*** Opening DATA FOR THIS TASK ***

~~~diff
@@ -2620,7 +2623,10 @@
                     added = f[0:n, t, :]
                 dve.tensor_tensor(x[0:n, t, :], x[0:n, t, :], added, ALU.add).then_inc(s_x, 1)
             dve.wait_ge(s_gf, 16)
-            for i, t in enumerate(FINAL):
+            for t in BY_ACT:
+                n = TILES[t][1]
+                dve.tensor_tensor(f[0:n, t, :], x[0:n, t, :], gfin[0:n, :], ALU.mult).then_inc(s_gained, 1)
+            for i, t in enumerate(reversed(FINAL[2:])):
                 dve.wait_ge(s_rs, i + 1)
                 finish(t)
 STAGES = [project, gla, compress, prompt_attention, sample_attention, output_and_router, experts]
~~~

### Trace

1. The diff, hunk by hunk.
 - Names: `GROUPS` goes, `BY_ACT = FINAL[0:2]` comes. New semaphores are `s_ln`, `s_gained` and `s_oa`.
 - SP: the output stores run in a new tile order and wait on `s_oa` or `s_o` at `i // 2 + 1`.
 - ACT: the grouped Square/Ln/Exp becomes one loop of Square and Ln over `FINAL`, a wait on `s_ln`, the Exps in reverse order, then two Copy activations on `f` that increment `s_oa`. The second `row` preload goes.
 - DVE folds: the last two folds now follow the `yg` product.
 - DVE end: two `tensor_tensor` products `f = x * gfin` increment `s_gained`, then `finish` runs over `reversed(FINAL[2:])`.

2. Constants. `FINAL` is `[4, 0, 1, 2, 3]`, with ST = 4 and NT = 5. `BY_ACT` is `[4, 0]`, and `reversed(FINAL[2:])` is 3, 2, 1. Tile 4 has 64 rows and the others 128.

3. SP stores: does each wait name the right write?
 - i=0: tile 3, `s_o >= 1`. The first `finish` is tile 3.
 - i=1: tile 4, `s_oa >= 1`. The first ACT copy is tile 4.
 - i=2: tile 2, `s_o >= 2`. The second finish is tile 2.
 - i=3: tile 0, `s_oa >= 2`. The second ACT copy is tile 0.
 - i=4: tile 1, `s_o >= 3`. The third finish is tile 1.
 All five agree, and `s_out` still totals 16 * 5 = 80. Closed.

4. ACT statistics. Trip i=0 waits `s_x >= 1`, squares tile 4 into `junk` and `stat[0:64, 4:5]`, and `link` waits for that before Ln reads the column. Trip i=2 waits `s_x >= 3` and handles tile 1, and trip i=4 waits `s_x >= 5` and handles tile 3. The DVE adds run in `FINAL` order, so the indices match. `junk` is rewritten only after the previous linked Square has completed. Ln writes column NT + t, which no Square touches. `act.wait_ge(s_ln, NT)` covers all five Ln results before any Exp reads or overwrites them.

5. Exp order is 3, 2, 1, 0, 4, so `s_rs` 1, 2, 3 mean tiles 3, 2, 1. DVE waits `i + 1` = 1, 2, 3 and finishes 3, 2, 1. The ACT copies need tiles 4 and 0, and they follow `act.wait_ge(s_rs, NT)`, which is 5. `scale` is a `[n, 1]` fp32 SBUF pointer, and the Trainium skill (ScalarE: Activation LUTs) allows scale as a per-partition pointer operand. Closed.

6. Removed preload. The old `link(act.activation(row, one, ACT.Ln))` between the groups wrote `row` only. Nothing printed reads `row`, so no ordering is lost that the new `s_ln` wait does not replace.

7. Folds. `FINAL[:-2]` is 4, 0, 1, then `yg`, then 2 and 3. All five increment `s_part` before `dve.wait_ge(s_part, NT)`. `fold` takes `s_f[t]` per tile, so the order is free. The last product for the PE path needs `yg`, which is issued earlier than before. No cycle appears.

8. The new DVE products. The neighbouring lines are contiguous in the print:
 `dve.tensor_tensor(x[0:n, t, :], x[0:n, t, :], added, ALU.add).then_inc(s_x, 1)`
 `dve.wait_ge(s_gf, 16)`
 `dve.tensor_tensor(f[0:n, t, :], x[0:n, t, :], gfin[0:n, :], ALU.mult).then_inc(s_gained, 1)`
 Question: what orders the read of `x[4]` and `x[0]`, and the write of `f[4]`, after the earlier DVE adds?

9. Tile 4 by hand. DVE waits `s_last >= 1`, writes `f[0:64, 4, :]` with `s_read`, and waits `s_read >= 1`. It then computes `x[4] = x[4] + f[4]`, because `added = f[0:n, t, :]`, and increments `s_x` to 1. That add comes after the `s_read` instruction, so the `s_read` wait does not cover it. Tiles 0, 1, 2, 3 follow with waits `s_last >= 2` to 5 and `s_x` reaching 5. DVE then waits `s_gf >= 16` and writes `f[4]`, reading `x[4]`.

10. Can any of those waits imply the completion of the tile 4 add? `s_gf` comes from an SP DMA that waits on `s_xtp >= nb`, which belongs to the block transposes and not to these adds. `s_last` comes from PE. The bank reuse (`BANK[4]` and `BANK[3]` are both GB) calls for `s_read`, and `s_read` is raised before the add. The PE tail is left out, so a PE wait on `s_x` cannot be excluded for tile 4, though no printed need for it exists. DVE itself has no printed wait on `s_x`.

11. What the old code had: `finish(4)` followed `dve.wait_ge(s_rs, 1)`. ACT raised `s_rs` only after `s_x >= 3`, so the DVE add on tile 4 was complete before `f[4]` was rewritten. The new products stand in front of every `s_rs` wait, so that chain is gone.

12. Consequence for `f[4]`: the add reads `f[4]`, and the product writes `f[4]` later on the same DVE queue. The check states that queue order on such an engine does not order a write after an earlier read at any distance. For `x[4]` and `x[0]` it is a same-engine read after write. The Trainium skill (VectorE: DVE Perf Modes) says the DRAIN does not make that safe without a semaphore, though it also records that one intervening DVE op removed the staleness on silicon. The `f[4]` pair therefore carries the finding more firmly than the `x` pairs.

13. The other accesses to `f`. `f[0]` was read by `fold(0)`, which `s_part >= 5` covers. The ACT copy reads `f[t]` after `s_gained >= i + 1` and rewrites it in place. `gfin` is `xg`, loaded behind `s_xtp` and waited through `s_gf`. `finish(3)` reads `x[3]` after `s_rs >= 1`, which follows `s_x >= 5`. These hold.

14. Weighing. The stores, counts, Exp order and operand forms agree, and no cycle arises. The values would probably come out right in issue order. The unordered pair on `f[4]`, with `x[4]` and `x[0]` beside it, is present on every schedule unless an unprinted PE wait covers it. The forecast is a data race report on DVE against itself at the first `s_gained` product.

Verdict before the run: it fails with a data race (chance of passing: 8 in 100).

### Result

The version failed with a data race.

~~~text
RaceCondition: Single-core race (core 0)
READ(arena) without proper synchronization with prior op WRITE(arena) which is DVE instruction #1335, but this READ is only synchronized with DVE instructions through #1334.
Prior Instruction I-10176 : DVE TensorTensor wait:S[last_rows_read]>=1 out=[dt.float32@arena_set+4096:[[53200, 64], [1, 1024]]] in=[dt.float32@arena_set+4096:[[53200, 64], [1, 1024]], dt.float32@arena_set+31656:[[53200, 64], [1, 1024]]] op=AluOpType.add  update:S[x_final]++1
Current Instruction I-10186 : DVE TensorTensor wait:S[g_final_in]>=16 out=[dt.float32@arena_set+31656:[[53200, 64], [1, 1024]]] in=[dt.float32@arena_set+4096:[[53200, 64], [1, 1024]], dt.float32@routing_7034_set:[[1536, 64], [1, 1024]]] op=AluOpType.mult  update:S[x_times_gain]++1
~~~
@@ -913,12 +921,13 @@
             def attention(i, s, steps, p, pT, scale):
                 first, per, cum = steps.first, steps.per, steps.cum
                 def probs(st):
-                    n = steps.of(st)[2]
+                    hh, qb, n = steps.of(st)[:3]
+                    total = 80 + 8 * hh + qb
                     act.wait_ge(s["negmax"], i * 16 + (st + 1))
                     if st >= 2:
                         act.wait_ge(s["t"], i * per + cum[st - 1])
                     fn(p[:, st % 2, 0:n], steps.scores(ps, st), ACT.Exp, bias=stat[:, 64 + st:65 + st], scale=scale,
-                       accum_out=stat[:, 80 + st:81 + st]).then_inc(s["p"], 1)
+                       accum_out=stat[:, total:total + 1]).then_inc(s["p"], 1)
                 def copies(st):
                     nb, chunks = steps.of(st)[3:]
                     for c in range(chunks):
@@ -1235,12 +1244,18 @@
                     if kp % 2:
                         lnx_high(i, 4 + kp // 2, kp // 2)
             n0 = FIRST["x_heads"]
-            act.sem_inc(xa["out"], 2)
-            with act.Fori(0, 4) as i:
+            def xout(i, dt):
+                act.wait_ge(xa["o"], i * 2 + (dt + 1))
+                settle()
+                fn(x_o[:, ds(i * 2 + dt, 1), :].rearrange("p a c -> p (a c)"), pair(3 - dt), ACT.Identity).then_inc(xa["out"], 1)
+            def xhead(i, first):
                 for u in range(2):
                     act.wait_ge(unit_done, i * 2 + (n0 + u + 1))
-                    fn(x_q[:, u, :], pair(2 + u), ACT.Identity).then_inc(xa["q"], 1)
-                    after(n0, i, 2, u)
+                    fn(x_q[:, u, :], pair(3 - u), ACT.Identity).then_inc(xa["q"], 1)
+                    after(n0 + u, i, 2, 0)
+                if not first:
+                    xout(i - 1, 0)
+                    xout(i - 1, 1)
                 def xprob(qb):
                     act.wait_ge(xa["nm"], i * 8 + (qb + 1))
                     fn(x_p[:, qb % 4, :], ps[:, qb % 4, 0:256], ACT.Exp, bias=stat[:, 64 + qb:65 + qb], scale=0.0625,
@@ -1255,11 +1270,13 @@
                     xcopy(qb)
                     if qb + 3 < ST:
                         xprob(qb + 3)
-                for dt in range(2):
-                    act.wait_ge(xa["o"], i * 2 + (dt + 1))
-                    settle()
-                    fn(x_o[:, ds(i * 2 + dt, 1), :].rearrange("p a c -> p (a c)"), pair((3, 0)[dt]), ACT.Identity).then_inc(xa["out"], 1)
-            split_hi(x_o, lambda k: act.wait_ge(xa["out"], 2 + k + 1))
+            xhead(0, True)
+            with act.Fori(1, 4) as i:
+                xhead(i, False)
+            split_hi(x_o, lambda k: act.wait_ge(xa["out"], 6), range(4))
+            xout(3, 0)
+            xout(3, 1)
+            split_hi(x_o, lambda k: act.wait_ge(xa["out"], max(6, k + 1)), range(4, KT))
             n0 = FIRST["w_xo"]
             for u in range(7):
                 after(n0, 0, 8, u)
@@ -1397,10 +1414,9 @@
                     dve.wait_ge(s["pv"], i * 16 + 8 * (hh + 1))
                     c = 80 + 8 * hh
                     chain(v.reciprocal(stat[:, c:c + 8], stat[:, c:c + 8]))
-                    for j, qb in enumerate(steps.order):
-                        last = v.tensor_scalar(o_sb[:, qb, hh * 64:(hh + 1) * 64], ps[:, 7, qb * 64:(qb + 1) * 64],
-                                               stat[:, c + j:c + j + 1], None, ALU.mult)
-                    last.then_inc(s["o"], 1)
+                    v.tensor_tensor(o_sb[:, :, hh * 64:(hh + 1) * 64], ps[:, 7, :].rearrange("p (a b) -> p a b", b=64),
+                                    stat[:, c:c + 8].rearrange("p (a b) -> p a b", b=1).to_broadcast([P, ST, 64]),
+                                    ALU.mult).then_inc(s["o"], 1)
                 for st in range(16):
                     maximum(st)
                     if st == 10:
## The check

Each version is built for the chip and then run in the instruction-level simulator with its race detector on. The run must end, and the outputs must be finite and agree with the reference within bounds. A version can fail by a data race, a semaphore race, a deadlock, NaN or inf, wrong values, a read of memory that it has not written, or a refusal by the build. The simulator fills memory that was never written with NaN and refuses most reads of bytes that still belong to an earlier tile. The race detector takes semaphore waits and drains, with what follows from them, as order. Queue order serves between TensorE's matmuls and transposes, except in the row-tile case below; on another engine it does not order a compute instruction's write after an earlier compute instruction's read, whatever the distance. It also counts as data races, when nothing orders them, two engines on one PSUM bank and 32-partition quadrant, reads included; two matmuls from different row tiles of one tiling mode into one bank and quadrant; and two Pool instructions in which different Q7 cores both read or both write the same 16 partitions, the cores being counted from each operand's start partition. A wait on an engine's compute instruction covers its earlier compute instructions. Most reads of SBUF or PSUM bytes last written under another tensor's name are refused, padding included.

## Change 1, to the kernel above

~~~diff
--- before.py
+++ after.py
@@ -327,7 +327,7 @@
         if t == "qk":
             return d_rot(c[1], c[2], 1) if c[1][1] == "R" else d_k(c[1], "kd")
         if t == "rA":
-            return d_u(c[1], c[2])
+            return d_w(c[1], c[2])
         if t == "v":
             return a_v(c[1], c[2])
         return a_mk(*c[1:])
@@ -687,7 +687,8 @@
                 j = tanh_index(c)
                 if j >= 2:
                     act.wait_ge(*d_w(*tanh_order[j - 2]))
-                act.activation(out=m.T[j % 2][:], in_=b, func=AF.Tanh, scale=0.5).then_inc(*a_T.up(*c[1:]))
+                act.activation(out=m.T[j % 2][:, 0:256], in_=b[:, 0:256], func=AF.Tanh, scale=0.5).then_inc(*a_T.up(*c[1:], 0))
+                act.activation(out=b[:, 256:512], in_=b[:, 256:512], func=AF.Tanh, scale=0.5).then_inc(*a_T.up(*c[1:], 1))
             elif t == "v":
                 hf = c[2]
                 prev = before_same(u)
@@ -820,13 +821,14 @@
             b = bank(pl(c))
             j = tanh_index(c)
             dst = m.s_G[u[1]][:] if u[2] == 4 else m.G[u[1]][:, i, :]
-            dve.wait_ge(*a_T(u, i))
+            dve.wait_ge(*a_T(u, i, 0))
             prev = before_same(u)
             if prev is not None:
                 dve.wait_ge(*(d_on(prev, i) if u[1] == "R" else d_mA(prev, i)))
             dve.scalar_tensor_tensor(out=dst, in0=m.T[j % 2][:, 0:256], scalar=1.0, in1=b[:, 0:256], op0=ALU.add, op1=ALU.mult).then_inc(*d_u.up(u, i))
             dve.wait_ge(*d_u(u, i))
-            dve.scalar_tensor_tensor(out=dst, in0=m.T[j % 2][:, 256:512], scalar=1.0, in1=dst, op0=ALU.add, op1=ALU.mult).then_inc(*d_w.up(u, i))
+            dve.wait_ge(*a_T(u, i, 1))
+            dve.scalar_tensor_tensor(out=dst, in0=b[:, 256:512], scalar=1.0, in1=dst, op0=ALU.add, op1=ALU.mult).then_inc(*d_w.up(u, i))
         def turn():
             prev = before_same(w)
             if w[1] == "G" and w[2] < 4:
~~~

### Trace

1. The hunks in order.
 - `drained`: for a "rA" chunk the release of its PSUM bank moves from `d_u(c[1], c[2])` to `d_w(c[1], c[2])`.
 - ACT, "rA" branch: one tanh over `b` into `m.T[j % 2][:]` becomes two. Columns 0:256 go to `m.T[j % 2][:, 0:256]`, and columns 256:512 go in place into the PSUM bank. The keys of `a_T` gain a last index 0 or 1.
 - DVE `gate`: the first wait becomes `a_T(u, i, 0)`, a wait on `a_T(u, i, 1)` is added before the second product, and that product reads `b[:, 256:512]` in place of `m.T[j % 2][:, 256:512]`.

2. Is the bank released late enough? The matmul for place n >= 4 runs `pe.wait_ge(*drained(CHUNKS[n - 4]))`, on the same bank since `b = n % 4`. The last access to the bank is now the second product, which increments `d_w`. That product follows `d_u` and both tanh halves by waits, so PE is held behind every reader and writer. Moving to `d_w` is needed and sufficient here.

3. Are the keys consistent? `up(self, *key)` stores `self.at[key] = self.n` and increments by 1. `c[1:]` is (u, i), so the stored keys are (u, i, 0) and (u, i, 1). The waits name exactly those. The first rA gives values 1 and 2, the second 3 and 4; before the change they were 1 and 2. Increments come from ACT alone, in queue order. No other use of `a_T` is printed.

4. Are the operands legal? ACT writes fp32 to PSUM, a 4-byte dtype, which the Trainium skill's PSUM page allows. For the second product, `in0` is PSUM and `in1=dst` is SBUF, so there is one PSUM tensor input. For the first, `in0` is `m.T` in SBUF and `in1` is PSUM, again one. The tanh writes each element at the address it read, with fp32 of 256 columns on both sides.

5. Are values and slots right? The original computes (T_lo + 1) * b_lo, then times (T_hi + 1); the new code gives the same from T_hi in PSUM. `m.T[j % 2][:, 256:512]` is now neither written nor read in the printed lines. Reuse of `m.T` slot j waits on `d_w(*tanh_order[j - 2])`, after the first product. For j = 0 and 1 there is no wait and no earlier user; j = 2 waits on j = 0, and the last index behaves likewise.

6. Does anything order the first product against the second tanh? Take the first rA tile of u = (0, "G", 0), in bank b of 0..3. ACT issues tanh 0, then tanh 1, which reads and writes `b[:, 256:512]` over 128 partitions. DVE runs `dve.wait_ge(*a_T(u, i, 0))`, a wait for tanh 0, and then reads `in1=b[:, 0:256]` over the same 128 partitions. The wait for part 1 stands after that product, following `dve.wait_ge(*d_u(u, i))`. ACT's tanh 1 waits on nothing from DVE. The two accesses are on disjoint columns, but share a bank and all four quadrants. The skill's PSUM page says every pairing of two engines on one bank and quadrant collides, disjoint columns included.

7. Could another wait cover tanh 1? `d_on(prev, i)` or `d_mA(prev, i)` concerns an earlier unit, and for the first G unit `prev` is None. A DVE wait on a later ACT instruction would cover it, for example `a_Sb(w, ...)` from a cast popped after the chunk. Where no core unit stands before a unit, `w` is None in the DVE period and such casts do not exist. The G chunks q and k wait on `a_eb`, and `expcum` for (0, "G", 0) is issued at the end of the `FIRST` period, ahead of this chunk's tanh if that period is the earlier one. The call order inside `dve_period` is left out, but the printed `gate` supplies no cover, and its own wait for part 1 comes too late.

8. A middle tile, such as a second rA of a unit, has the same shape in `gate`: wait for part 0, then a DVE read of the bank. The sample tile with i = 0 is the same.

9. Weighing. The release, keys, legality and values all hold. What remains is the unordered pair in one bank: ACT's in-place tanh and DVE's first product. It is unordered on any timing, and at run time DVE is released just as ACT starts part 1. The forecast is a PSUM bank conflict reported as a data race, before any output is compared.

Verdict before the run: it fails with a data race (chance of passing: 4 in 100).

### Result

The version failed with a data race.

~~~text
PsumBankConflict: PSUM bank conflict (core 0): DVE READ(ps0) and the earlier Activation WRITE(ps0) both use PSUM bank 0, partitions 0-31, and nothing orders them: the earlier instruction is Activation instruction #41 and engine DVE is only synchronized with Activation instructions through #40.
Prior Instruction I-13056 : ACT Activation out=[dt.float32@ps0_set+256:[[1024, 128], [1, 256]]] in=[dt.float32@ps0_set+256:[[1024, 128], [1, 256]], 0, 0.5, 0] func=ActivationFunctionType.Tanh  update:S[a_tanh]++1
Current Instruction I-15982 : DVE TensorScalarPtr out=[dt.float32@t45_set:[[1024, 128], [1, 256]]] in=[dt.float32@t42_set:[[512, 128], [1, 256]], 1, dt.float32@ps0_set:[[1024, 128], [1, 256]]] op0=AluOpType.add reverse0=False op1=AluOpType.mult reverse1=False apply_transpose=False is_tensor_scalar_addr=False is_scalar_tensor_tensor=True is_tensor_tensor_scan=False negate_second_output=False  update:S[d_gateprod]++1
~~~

*** Closing DATA FOR THIS TASK ***

TASK DIRECTIONS: Copy out, exactly and alone, the lines of the entries above between the ones holding "6. Removed preload." and "Question: what orders", inclusive.

ANSWER:
6. Removed preload. The old `link(act.activation(row, one, ACT.Ln))` between the groups wrote `row` only. Nothing printed reads `row`, so no ordering is lost that the new `s_ln` wait does not replace.

7. Folds. `FINAL[:-2]` is 4, 0, 1, then `yg`, then 2 and 3. All five increment `s_part` before `dve.wait_ge(s_part, NT)`. `fold` takes `s_f[t]` per tile, so the order is free. The last product for the PE path needs `yg`, which is issued earlier than before. No cycle appears.

8. The new DVE products. The neighbouring lines are contiguous in the print:
 `dve.tensor_tensor(x[0:n, t, :], x[0:n, t, :], added, ALU.add).then_inc(s_x, 1)`
 `dve.wait_ge(s_gf, 16)`
 `dve.tensor_tensor(f[0:n, t, :], x[0:n, t, :], gfin[0:n, :], ALU.mult).then_inc(s_gained, 1)`
 Question: what orders the read of `x[4]` and `x[0]`, and the write of `f[4]`, after the earlier DVE adds?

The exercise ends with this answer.